- [Exercise]: When the line containing "### How long did it take before?" appears in the entries below, begin printing there and stop after the line containing "part | 0.23 us |"; print each of those lines exactly and no other line.
═════ Material provided ═════
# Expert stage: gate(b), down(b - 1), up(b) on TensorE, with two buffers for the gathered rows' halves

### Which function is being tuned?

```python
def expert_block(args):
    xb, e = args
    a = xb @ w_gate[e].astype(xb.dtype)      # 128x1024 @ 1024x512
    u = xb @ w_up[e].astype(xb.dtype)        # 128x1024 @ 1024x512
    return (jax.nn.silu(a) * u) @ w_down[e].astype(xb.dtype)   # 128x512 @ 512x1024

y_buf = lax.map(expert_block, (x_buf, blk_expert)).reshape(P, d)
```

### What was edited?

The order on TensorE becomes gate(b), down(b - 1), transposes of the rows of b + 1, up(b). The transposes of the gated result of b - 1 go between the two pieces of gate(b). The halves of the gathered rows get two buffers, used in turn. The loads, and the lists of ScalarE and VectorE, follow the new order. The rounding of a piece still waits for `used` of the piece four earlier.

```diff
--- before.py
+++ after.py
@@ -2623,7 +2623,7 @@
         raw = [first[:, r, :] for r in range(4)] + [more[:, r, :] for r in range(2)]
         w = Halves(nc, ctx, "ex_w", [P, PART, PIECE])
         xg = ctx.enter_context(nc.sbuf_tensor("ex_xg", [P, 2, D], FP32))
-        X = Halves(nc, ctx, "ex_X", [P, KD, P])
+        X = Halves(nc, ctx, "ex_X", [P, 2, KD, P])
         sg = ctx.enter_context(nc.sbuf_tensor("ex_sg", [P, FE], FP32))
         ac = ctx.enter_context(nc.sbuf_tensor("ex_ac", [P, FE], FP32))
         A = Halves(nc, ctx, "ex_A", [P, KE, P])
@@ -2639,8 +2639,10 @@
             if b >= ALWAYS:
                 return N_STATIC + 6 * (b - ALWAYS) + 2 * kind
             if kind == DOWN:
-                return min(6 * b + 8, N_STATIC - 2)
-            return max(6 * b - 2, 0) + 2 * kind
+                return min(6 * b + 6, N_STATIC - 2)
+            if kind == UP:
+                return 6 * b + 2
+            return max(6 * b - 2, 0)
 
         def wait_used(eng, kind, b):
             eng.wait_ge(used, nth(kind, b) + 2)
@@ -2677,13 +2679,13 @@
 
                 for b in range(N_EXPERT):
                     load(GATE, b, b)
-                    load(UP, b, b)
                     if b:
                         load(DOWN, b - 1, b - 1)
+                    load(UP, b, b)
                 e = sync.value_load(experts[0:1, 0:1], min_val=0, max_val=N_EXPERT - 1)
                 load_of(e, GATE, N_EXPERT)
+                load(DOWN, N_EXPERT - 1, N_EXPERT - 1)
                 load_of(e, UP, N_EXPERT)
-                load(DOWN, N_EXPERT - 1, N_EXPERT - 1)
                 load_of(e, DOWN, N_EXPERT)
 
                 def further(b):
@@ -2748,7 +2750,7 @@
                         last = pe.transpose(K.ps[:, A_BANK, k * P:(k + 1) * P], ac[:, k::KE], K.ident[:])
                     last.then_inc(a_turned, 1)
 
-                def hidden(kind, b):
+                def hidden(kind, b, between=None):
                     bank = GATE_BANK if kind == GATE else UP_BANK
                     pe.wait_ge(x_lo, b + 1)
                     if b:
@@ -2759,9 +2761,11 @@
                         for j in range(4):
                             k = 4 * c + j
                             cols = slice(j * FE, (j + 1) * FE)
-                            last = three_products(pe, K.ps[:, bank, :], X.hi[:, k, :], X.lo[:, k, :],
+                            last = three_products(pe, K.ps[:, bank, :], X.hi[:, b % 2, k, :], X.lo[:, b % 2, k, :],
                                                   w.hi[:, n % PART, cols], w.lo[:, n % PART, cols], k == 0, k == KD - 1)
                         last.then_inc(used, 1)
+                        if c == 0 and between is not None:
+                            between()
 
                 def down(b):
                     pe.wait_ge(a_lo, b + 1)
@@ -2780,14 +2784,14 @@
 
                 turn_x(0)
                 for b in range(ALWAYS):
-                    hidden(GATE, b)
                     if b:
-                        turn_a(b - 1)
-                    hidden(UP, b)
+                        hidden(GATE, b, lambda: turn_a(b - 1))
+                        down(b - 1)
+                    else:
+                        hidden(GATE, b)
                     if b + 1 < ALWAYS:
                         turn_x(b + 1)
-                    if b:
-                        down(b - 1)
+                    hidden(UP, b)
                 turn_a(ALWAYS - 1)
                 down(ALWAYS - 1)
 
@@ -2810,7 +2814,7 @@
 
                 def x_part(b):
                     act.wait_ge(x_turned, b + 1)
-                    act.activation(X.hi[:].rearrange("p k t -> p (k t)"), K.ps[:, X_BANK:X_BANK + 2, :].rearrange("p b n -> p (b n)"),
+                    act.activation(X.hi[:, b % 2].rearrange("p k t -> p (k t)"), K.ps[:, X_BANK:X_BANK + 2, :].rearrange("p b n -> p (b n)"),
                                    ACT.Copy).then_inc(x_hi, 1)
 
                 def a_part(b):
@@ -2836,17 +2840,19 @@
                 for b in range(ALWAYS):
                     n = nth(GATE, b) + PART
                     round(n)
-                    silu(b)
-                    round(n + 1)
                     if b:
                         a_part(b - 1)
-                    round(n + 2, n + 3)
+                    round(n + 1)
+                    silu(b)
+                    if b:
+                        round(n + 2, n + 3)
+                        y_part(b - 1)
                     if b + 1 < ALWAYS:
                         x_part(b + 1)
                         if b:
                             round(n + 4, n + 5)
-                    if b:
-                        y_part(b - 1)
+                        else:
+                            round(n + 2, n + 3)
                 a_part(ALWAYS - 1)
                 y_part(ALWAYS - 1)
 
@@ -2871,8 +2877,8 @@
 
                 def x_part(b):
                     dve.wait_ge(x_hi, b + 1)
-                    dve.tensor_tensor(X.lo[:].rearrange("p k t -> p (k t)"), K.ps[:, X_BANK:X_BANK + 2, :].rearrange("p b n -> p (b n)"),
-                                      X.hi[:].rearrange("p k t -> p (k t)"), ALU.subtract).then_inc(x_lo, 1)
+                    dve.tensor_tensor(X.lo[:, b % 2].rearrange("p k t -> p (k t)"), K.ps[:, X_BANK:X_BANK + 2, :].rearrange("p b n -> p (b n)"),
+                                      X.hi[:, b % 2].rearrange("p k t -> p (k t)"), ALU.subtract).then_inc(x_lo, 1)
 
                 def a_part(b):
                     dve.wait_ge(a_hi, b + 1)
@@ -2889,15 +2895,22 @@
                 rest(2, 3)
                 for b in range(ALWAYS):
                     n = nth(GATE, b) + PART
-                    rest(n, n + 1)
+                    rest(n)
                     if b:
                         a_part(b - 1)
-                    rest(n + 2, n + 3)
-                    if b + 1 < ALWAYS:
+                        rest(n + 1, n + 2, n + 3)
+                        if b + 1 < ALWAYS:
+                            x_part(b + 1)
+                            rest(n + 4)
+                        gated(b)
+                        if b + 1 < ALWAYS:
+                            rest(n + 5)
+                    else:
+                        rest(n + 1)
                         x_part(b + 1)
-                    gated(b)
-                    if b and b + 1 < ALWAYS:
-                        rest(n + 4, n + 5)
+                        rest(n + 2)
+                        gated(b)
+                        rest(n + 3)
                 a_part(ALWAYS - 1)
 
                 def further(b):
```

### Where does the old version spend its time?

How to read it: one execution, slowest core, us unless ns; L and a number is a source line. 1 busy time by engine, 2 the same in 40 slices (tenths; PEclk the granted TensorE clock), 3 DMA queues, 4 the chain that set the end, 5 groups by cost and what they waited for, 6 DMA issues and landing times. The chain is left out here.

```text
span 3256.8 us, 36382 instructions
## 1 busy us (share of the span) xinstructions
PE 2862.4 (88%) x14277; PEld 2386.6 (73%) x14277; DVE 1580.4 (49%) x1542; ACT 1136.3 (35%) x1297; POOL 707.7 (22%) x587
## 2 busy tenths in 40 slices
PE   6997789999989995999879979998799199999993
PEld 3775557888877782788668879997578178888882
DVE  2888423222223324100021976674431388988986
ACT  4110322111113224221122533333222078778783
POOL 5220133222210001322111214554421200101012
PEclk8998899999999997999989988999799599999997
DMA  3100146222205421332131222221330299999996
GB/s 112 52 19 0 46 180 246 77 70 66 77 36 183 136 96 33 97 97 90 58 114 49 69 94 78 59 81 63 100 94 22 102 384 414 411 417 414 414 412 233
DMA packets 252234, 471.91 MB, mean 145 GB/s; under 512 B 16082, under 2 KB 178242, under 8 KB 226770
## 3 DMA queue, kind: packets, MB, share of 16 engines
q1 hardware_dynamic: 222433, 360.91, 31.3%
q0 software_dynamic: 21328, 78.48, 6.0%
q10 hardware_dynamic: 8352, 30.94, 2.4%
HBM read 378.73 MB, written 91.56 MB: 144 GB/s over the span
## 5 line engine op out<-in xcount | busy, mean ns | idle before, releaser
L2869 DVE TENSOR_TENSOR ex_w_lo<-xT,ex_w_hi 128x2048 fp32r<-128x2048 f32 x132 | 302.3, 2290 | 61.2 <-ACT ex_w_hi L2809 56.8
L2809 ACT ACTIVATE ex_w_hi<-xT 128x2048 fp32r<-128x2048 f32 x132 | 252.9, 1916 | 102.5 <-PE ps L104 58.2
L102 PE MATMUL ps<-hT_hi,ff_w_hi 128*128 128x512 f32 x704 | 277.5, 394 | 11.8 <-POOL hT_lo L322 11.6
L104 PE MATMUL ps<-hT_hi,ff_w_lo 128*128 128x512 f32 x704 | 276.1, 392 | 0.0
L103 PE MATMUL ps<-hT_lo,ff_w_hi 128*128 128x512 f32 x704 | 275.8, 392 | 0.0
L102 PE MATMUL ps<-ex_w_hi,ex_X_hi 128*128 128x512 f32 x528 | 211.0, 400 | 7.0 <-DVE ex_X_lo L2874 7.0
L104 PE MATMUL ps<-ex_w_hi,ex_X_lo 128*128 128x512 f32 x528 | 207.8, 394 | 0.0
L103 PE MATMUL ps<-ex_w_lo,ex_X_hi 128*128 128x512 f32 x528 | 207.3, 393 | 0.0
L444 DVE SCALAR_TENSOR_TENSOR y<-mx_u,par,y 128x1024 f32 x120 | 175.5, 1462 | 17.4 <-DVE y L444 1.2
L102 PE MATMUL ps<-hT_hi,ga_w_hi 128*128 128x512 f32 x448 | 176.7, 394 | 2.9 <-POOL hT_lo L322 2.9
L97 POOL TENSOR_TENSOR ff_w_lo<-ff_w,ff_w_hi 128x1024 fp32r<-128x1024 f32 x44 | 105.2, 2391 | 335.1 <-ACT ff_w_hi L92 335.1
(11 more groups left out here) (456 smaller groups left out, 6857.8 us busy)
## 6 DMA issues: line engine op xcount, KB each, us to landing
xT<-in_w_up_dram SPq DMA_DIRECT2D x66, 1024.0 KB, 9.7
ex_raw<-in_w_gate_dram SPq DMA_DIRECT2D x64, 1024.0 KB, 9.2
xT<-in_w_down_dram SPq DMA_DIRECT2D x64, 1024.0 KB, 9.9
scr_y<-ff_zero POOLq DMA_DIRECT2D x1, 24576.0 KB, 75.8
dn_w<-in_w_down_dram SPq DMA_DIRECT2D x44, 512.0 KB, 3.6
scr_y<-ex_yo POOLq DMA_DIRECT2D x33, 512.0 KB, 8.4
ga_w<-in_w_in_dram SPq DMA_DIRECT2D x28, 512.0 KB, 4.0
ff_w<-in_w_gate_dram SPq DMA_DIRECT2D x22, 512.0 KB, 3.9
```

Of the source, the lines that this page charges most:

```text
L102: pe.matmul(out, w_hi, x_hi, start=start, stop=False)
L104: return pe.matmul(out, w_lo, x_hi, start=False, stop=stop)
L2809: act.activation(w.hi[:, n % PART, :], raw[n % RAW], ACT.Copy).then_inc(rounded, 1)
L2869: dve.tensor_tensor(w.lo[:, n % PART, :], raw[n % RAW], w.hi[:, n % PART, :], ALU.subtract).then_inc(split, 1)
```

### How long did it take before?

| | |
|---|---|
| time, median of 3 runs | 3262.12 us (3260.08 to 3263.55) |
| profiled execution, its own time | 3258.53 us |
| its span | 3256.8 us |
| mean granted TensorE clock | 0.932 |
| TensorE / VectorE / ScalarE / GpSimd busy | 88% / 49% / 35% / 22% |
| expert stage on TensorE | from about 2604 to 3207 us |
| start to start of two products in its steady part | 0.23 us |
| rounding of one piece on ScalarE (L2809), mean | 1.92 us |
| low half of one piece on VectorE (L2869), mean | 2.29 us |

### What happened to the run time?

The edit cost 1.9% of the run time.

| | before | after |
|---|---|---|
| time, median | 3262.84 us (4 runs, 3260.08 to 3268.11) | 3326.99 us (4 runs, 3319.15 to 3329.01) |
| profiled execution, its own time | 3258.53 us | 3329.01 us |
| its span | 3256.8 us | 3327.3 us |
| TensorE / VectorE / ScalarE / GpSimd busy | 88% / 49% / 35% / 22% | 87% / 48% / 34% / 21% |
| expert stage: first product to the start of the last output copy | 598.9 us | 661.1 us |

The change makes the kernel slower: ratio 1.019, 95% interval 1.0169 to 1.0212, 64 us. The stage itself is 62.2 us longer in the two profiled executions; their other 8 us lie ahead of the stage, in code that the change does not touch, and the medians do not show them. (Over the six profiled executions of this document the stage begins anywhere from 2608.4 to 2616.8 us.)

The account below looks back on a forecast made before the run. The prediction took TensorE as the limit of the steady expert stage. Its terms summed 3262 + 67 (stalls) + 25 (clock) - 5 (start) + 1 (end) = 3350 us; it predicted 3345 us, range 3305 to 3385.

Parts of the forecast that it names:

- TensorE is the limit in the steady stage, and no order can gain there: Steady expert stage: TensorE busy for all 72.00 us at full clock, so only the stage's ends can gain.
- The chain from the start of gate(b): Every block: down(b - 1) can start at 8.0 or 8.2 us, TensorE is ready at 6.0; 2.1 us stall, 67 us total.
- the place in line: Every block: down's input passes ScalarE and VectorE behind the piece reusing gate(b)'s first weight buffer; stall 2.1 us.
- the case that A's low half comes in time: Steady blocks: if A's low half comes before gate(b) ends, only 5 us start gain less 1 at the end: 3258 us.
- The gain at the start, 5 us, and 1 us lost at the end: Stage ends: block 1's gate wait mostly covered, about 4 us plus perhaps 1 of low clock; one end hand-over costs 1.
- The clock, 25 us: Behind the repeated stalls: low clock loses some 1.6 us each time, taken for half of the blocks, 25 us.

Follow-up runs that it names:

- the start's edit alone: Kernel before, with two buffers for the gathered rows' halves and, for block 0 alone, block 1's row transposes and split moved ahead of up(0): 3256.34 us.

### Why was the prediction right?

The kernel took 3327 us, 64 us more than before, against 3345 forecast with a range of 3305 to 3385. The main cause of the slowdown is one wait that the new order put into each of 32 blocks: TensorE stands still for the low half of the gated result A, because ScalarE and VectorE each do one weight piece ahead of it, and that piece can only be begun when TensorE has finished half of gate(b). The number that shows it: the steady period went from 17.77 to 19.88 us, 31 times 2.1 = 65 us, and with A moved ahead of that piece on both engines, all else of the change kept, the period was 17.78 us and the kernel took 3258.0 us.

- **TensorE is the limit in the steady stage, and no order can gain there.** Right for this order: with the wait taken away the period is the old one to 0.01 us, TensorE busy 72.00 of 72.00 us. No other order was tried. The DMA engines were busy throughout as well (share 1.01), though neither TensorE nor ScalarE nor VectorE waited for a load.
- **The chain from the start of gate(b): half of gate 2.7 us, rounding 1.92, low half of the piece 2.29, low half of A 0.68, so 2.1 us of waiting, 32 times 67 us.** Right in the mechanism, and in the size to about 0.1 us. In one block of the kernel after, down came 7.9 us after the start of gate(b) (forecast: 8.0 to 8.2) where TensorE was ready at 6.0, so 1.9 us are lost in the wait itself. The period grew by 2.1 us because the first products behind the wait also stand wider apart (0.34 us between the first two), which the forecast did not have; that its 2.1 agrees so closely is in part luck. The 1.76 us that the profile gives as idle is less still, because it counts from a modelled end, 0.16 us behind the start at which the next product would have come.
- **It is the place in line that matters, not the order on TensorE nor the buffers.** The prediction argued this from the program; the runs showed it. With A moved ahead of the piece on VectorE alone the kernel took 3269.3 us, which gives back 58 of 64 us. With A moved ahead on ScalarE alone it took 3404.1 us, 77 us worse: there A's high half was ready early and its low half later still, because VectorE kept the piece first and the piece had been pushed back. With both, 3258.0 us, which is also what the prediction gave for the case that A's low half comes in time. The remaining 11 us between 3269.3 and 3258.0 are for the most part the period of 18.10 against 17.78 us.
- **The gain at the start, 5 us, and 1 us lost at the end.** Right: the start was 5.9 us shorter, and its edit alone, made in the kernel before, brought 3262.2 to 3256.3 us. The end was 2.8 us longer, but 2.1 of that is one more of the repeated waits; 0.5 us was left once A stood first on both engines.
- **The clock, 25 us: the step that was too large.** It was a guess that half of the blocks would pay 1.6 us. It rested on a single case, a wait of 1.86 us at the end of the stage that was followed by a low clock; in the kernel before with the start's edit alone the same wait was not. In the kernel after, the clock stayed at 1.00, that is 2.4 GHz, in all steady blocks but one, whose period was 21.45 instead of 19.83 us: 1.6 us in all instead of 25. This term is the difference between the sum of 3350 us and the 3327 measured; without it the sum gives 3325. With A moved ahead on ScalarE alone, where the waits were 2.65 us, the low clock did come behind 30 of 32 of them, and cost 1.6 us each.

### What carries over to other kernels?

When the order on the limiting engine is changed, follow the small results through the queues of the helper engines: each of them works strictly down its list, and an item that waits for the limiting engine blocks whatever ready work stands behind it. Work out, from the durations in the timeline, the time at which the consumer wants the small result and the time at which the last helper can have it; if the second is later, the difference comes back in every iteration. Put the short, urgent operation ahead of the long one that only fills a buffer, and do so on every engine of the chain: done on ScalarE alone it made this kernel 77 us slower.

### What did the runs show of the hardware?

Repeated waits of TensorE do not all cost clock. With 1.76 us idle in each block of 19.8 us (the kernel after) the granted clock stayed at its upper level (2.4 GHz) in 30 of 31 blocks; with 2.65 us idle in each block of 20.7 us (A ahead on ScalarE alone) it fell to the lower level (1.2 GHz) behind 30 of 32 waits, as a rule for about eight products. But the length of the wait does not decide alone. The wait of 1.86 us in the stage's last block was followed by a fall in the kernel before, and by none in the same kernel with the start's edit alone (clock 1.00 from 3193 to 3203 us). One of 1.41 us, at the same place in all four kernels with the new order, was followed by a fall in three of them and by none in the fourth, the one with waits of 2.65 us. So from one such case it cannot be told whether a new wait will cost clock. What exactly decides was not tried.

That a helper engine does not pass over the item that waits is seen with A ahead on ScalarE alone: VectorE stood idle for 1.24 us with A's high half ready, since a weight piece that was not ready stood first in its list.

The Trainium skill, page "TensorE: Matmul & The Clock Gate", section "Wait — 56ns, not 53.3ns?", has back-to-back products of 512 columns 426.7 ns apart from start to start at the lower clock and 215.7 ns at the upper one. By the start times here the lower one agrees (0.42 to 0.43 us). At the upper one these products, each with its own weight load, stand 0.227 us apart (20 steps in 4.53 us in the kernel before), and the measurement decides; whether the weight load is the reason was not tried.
═════
- [Solution]:
### How long did it take before?

| | |
|---|---|
| time, median of 3 runs | 3262.12 us (3260.08 to 3263.55) |
| profiled execution, its own time | 3258.53 us |
| its span | 3256.8 us |
| mean granted TensorE clock | 0.932 |
| TensorE / VectorE / ScalarE / GpSimd busy | 88% / 49% / 35% / 22% |
| expert stage on TensorE | from about 2604 to 3207 us |
| start to start of two products in its steady part | 0.23 us |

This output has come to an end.